- Work order -
Look through the entries that follow and return each line that has the string "partition".

(Data excerpts)
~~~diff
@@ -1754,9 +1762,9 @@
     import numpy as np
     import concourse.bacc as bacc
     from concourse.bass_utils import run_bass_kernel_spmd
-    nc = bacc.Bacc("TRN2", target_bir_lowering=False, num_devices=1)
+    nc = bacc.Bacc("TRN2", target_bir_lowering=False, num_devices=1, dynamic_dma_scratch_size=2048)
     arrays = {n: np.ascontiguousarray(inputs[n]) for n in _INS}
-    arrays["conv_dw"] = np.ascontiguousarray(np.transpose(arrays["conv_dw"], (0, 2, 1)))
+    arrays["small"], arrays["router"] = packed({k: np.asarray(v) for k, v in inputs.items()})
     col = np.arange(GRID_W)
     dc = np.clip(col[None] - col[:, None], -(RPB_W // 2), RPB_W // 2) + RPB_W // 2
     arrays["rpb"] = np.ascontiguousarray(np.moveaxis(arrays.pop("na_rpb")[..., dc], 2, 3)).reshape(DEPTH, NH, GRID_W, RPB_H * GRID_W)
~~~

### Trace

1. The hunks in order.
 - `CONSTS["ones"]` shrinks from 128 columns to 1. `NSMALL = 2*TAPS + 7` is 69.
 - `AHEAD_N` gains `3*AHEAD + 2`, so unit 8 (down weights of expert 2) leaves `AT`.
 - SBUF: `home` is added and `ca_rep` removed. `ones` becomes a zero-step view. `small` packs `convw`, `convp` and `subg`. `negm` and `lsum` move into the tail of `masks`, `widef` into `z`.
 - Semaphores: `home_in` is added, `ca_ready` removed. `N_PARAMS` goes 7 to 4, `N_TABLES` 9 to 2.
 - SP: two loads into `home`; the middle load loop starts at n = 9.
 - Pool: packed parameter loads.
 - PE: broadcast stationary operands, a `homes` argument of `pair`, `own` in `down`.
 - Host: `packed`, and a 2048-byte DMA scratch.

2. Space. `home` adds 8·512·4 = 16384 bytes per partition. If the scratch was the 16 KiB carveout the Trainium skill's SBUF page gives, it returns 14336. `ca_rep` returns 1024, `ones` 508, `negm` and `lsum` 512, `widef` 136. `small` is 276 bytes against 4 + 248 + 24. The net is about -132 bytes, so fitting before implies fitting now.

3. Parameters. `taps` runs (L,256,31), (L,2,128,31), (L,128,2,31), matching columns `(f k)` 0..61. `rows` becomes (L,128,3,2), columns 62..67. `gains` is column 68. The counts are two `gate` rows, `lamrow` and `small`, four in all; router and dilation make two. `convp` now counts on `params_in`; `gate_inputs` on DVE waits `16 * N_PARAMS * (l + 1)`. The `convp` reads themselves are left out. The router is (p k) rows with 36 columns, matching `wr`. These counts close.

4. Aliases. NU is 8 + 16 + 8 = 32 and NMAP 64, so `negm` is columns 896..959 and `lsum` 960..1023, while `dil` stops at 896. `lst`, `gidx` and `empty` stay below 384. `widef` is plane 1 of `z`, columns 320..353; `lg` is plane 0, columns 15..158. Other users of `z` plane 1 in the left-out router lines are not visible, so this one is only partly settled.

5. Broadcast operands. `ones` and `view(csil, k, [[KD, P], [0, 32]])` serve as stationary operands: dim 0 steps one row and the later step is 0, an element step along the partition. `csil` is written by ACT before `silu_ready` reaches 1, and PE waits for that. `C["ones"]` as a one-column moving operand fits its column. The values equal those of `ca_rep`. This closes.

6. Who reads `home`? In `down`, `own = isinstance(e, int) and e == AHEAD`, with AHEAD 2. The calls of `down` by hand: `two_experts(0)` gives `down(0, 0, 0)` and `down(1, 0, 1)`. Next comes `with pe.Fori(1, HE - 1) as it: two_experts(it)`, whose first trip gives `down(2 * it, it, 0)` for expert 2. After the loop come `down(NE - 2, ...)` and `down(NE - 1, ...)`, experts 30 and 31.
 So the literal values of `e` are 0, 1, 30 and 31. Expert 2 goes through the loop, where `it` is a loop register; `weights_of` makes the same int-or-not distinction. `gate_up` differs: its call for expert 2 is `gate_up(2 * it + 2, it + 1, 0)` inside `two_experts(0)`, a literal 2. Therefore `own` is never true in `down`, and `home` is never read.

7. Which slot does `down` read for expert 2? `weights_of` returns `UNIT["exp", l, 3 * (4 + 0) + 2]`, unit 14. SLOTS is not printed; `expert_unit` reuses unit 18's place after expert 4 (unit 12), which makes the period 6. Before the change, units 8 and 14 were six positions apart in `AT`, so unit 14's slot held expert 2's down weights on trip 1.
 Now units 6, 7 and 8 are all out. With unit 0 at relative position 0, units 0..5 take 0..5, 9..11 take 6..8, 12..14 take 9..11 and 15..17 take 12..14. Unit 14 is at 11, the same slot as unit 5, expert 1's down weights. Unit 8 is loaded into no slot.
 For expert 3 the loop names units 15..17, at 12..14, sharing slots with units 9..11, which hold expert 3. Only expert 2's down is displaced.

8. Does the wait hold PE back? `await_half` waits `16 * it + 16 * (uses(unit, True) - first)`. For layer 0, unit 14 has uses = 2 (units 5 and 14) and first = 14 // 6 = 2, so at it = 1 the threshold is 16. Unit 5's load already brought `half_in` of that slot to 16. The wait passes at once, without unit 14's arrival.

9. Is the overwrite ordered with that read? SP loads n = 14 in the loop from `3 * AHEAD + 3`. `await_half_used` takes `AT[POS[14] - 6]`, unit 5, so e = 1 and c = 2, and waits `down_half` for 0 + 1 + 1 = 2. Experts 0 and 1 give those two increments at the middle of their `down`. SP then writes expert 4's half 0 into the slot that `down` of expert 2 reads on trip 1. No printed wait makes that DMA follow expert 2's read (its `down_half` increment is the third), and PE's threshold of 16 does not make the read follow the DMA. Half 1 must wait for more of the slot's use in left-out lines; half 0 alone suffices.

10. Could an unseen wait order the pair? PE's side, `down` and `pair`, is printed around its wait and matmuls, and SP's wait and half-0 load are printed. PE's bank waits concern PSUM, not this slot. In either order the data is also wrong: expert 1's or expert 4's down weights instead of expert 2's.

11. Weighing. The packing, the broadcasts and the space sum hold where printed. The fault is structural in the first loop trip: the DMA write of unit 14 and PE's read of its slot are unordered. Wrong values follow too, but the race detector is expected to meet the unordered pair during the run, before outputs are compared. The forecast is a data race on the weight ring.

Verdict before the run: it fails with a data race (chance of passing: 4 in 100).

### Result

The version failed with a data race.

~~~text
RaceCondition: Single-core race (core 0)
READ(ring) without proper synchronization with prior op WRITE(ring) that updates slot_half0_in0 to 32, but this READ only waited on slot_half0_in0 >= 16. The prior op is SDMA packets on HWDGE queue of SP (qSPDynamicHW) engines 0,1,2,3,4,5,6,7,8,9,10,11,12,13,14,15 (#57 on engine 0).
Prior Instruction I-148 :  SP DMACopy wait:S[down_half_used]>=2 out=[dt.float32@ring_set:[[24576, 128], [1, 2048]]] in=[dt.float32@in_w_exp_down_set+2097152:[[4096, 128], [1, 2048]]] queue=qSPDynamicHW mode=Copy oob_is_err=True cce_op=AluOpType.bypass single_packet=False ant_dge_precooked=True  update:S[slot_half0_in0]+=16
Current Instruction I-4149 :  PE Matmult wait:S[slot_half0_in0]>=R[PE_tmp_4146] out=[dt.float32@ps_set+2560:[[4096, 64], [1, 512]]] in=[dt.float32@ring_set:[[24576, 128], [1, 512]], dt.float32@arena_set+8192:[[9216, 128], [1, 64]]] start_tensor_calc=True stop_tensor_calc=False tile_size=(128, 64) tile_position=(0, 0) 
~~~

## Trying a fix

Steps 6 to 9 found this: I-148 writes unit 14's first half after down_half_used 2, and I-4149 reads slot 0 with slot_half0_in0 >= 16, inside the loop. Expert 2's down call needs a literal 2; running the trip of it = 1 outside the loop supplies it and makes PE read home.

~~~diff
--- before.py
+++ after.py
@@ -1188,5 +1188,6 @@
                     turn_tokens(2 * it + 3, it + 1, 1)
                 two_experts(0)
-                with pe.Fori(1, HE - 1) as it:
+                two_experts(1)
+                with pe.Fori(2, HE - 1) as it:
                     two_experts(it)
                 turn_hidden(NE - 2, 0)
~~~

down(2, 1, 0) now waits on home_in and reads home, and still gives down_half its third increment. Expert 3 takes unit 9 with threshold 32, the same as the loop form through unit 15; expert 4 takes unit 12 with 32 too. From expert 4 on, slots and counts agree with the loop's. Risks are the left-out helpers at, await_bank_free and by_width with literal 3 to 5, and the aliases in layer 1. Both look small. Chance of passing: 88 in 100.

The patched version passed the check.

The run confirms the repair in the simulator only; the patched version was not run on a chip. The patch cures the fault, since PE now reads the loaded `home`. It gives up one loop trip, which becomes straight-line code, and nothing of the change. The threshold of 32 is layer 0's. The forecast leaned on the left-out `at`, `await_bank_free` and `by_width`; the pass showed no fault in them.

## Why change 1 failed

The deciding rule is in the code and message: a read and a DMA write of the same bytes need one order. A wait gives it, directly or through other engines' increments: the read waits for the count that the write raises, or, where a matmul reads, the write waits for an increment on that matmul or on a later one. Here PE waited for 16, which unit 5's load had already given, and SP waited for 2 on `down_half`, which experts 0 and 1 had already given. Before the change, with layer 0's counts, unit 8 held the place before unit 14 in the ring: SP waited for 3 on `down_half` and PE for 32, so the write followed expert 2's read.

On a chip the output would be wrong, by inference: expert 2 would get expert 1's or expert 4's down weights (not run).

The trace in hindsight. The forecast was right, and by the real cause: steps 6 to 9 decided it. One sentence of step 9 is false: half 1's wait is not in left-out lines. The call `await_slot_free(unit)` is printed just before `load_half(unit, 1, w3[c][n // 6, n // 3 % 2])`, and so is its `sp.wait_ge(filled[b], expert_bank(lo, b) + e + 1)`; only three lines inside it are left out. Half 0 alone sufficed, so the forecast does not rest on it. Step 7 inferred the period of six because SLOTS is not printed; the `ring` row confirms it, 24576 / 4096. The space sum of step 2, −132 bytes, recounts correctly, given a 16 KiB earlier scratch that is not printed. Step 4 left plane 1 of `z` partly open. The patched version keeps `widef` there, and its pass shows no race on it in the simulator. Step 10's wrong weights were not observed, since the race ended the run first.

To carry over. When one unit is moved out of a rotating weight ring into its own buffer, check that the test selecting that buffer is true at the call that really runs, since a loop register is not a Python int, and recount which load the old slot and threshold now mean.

- Answer below -
2. Space. `home` adds 8·512·4 = 16384 bytes per partition. If the scratch was the 16 KiB carveout the Trainium skill's SBUF page gives, it returns 14336. `ca_rep` returns 1024, `ones` 508, `negm` and `lsum` 512, `widef` 136. `small` is 276 bytes against 4 + 248 + 24. The net is about -132 bytes, so fitting before implies fitting now.
5. Broadcast operands. `ones` and `view(csil, k, [[KD, P], [0, 32]])` serve as stationary operands: dim 0 steps one row and the later step is 0, an element step along the partition. `csil` is written by ACT before `silu_ready` reaches 1, and PE waits for that. `C["ones"]` as a one-column moving operand fits its column. The values equal those of `ca_rep`. This closes.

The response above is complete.